For each record below, give an exact transcription.

Stored data
▬▬▬▬▬▬

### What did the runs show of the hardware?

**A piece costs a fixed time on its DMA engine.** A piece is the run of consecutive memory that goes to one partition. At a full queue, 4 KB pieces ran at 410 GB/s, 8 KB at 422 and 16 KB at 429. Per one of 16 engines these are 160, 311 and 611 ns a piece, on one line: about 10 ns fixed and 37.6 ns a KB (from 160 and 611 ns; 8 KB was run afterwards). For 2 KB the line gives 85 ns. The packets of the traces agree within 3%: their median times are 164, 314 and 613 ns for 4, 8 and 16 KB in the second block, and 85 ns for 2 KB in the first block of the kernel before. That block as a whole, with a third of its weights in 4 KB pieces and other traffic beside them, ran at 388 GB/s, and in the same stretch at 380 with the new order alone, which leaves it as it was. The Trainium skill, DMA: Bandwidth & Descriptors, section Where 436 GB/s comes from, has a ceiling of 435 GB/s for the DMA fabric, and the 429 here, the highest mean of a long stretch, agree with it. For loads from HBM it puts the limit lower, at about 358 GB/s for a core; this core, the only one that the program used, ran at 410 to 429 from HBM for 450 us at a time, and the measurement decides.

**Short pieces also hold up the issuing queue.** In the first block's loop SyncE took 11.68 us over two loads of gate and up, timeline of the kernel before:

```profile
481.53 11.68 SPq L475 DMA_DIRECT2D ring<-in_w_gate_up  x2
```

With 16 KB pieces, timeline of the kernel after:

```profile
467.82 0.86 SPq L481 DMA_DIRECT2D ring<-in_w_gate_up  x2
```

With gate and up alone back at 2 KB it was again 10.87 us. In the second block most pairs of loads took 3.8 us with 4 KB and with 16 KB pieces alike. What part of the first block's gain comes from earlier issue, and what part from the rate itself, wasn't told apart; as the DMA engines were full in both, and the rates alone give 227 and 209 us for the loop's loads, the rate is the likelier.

▬▬▬▬▬▬

SOLUTION
### What did the runs show of the hardware?

**A piece costs a fixed time on its DMA engine.** A piece is the run of consecutive memory that goes to one partition. At a full queue, 4 KB pieces ran at 410 GB/s, 8 KB at 422 and 16 KB at 429. Per one of 16 engines these are 160, 311 and 611 ns a piece, on one line: about 10 ns fixed and 37.6 ns a KB (from 160 and 611 ns; 8 KB was run afterwards). For 2 KB the line gives 85 ns. The packets of the traces agree within 3%: their median times are 164, 314 and 613 ns for 4, 8 and 16 KB in the second block, and 85 ns for 2 KB in the first block of the kernel before. That block as a whole, with a third of its weights in 4 KB pieces and other traffic beside them, ran at 388 GB/s, and in the same stretch at 380 with the new order alone, which leaves it as it was. The Trainium skill, DMA: Bandwidth & Descriptors, section Where 436 GB/s comes from, has a ceiling of 435 GB/s for the DMA fabric, and the 429 here, the highest mean of a long stretch, agree with it. For loads from HBM it puts the limit lower, at about 358 GB/s for a core; this core, the only one that the program used, ran at 410 to 429 from HBM for 450 us at a time, and the measurement decides.

**Short pieces also hold up the issuing queue.** In the first block's loop SyncE took 11.68 us over two loads of gate and up, timeline of the kernel before:

```profile
481.53 11.68 SPq L475 DMA_DIRECT2D ring<-in_w_gate_up  x2
```

With 16 KB pieces, timeline of the kernel after:

```profile
467.82 0.86 SPq L481 DMA_DIRECT2D ring<-in_w_gate_up  x2
```

With gate and up alone back at 2 KB it was again 10.87 us. In the second block most pairs of loads took 3.8 us with 4 KB and with 16 KB pieces alike. What part of the first block's gain comes from earlier issue, and what part from the rate itself, wasn't told apart; as the DMA engines were full in both, and the rates alone give 227 and 209 us for the loop's loads, the rate is the likelier.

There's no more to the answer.